Write out every record again, exactly.

################

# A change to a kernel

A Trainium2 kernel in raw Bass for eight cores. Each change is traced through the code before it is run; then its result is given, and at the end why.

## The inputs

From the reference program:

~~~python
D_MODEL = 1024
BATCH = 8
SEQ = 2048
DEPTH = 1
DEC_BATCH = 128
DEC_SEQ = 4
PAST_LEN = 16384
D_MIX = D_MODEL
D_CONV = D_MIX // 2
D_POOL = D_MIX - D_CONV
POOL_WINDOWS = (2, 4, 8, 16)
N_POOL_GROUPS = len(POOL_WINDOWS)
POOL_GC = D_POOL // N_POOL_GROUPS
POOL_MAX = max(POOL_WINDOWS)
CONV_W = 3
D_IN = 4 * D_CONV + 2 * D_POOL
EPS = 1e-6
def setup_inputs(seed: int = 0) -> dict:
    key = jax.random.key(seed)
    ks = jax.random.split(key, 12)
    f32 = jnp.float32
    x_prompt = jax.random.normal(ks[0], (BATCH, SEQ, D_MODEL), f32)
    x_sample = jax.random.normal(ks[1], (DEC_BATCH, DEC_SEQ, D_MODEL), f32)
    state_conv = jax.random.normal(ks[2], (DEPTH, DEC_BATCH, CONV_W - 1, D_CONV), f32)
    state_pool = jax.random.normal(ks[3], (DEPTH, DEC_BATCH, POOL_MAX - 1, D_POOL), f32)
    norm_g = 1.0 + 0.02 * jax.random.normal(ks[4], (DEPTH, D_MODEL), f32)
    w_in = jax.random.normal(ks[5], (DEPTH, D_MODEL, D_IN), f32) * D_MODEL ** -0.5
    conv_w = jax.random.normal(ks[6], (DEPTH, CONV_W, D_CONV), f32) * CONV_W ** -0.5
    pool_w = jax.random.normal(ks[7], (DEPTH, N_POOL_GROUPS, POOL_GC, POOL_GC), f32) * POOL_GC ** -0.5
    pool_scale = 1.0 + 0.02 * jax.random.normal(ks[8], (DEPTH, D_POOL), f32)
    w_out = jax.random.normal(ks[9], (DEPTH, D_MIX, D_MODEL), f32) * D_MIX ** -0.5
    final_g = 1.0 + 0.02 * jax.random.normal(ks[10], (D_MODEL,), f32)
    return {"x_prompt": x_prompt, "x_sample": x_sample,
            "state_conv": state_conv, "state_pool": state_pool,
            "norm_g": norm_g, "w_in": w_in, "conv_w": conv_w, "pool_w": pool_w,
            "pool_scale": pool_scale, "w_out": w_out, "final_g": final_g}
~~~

################

RESPONSE -
# A change to a kernel

A Trainium2 kernel in raw Bass for eight cores. Each change is traced through the code before it is run; then its result is given, and at the end why.

## The inputs

From the reference program:

~~~python
D_MODEL = 1024
BATCH = 8
SEQ = 2048
DEPTH = 1
DEC_BATCH = 128
DEC_SEQ = 4
PAST_LEN = 16384
D_MIX = D_MODEL
D_CONV = D_MIX // 2
D_POOL = D_MIX - D_CONV
POOL_WINDOWS = (2, 4, 8, 16)
N_POOL_GROUPS = len(POOL_WINDOWS)
POOL_GC = D_POOL // N_POOL_GROUPS
POOL_MAX = max(POOL_WINDOWS)
CONV_W = 3
D_IN = 4 * D_CONV + 2 * D_POOL
EPS = 1e-6
def setup_inputs(seed: int = 0) -> dict:
    key = jax.random.key(seed)
    ks = jax.random.split(key, 12)
    f32 = jnp.float32
    x_prompt = jax.random.normal(ks[0], (BATCH, SEQ, D_MODEL), f32)
    x_sample = jax.random.normal(ks[1], (DEC_BATCH, DEC_SEQ, D_MODEL), f32)
    state_conv = jax.random.normal(ks[2], (DEPTH, DEC_BATCH, CONV_W - 1, D_CONV), f32)
    state_pool = jax.random.normal(ks[3], (DEPTH, DEC_BATCH, POOL_MAX - 1, D_POOL), f32)
    norm_g = 1.0 + 0.02 * jax.random.normal(ks[4], (DEPTH, D_MODEL), f32)
    w_in = jax.random.normal(ks[5], (DEPTH, D_MODEL, D_IN), f32) * D_MODEL ** -0.5
    conv_w = jax.random.normal(ks[6], (DEPTH, CONV_W, D_CONV), f32) * CONV_W ** -0.5
    pool_w = jax.random.normal(ks[7], (DEPTH, N_POOL_GROUPS, POOL_GC, POOL_GC), f32) * POOL_GC ** -0.5
    pool_scale = 1.0 + 0.02 * jax.random.normal(ks[8], (DEPTH, D_POOL), f32)
    w_out = jax.random.normal(ks[9], (DEPTH, D_MIX, D_MODEL), f32) * D_MIX ** -0.5
    final_g = 1.0 + 0.02 * jax.random.normal(ks[10], (D_MODEL,), f32)
    return {"x_prompt": x_prompt, "x_sample": x_sample,
            "state_conv": state_conv, "state_pool": state_pool,
            "norm_g": norm_g, "w_in": w_in, "conv_w": conv_w, "pool_w": pool_w,
            "pool_scale": pool_scale, "w_out": w_out, "final_g": final_g}
~~~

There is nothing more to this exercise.